What the exercise asks:
Two lines in the listing below mark the span: one contains "before | after |" and one contains "0.987 to 0.994 |". Reproduce both of them and everything between, exactly.

Raw data:
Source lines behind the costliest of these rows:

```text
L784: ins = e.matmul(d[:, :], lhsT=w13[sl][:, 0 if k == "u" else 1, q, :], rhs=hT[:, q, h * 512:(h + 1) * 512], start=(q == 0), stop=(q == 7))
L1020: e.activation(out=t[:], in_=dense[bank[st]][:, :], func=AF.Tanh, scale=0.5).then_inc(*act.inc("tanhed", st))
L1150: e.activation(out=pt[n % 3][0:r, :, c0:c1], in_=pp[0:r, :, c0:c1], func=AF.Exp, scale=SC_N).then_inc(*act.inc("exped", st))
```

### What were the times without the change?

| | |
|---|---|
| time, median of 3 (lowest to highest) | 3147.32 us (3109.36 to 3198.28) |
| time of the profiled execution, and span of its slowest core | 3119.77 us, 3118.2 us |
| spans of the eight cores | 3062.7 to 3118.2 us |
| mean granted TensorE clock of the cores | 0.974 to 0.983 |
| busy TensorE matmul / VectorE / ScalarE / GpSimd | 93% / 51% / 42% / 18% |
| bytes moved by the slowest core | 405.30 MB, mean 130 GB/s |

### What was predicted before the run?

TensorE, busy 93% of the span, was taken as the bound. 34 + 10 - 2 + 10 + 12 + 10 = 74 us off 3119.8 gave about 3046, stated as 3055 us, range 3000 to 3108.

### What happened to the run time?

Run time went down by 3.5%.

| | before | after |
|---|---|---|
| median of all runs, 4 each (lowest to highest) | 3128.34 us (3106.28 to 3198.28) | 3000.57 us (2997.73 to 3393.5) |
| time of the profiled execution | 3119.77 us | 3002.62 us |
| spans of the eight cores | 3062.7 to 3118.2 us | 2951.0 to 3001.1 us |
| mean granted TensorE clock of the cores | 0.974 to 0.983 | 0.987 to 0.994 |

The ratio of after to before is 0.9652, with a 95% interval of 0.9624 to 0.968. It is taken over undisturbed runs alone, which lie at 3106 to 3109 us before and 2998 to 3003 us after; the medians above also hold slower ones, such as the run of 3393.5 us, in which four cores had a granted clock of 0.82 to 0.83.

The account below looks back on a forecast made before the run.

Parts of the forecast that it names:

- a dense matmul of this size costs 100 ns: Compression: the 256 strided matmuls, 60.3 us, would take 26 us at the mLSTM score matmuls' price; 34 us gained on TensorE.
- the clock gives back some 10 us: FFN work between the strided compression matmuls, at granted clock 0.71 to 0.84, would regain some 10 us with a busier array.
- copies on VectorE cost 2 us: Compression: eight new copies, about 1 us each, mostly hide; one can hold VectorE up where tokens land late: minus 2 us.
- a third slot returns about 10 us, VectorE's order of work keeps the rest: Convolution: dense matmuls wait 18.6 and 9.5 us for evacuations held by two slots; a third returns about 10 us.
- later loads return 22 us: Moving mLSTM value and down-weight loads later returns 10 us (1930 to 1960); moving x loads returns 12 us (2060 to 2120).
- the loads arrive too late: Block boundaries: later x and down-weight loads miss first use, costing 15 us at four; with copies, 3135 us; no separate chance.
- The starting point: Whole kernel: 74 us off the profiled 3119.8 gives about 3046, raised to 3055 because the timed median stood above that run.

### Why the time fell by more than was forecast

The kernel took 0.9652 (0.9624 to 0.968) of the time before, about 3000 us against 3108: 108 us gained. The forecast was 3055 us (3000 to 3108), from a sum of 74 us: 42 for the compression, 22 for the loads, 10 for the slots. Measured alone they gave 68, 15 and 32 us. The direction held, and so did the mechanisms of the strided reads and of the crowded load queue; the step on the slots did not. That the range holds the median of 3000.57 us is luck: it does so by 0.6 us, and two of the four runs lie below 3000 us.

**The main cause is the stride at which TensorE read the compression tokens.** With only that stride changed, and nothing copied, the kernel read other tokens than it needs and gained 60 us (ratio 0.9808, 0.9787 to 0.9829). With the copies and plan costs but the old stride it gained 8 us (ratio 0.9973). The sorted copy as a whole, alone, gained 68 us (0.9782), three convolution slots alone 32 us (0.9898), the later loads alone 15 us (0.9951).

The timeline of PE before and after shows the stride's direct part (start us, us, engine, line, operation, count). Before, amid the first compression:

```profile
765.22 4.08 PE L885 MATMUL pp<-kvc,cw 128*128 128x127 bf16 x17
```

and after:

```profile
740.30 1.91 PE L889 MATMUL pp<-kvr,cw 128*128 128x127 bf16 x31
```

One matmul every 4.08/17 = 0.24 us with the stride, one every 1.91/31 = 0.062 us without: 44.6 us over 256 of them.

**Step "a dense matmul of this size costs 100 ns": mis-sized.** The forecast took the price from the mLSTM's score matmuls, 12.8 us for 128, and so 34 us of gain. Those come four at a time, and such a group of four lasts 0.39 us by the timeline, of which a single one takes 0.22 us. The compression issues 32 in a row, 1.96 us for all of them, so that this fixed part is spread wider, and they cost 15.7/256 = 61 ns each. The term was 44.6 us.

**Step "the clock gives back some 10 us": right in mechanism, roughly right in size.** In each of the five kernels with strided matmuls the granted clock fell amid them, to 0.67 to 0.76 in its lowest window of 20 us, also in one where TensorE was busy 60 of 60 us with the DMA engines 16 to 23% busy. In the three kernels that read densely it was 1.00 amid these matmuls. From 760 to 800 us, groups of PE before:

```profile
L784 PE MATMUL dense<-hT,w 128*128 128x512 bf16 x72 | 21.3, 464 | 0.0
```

Result of the exercise:
| | before | after |
|---|---|---|
| median of all runs, 4 each (lowest to highest) | 3128.34 us (3106.28 to 3198.28) | 3000.57 us (2997.73 to 3393.5) |
| time of the profiled execution | 3119.77 us | 3002.62 us |
| spans of the eight cores | 3062.7 to 3118.2 us | 2951.0 to 3001.1 us |
| mean granted TensorE clock of the cores | 0.974 to 0.983 | 0.987 to 0.994 |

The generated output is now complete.